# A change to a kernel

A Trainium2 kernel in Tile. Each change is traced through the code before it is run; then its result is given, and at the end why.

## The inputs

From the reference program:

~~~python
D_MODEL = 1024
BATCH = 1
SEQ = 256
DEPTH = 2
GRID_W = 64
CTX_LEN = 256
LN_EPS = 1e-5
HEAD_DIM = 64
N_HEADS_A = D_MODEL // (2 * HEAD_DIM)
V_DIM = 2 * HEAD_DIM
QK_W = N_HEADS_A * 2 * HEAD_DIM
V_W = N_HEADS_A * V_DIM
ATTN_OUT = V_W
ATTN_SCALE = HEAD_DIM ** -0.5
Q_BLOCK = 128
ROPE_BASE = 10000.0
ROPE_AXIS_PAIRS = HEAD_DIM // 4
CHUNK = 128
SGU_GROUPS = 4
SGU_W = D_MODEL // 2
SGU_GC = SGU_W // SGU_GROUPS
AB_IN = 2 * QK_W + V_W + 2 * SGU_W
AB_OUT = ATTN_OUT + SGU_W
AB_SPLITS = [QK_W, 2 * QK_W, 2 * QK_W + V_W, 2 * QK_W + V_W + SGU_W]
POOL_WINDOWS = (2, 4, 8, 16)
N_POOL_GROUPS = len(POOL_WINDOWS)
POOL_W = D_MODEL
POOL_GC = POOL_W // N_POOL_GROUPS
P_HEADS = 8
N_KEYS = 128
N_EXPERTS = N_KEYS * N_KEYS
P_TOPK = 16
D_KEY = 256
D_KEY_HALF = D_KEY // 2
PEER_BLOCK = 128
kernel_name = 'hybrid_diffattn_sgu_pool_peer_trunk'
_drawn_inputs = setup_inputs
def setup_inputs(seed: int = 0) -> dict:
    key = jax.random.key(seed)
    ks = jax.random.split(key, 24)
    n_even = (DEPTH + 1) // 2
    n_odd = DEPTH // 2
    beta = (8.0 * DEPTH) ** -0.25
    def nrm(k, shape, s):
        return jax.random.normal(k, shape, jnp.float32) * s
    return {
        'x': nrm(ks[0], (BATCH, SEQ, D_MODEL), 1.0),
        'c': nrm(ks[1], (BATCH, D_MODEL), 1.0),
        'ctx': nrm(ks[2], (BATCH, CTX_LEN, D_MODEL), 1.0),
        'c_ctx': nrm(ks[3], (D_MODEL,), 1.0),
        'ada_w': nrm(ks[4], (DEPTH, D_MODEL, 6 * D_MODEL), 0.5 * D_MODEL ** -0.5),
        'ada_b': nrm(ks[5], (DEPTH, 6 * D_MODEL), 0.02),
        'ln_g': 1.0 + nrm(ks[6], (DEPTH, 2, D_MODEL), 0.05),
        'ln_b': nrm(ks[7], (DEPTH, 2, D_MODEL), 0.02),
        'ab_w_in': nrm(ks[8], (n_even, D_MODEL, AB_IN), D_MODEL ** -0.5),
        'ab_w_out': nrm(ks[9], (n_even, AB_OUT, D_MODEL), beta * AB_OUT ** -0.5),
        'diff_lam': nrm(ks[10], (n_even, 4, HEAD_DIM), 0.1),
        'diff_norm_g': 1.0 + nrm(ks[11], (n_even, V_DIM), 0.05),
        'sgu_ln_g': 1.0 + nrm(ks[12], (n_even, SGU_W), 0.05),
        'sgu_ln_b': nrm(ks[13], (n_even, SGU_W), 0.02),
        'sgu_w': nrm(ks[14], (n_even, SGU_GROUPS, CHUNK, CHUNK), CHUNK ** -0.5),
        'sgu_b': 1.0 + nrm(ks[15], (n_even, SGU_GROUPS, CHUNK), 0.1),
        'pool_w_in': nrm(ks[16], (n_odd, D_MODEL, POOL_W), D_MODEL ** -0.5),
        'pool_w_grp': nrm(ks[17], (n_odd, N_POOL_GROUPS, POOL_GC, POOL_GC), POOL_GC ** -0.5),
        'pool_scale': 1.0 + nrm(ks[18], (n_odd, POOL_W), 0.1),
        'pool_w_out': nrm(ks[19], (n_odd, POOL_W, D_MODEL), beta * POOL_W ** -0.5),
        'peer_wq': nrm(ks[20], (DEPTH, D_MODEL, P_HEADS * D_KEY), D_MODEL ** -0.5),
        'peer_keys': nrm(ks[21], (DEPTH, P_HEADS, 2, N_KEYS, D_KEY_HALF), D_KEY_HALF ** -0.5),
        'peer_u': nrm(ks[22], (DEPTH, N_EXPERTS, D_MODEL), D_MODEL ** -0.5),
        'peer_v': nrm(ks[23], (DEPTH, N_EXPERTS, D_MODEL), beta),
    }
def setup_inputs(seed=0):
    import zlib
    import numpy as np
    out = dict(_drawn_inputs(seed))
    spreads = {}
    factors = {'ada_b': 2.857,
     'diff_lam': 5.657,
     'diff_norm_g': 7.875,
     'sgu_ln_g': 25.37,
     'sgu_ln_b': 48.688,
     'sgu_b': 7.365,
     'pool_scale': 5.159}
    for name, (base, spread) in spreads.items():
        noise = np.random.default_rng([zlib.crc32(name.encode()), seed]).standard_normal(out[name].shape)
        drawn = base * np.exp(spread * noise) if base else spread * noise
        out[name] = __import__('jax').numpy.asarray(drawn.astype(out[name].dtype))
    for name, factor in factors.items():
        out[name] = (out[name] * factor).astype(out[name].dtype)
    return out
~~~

#### [To do]
Begin with the first line of the listing and copy exactly through the line that contains "QK_W = N_HEADS_A * 2 * HEAD_DIM", please, keeping both ends and leaving out everything after.

#### [Response area]
# A change to a kernel

A Trainium2 kernel in Tile. Each change is traced through the code before it is run; then its result is given, and at the end why.

## The inputs

From the reference program:

~~~python
D_MODEL = 1024
BATCH = 1
SEQ = 256
DEPTH = 2
GRID_W = 64
CTX_LEN = 256
LN_EPS = 1e-5
HEAD_DIM = 64
N_HEADS_A = D_MODEL // (2 * HEAD_DIM)
V_DIM = 2 * HEAD_DIM
QK_W = N_HEADS_A * 2 * HEAD_DIM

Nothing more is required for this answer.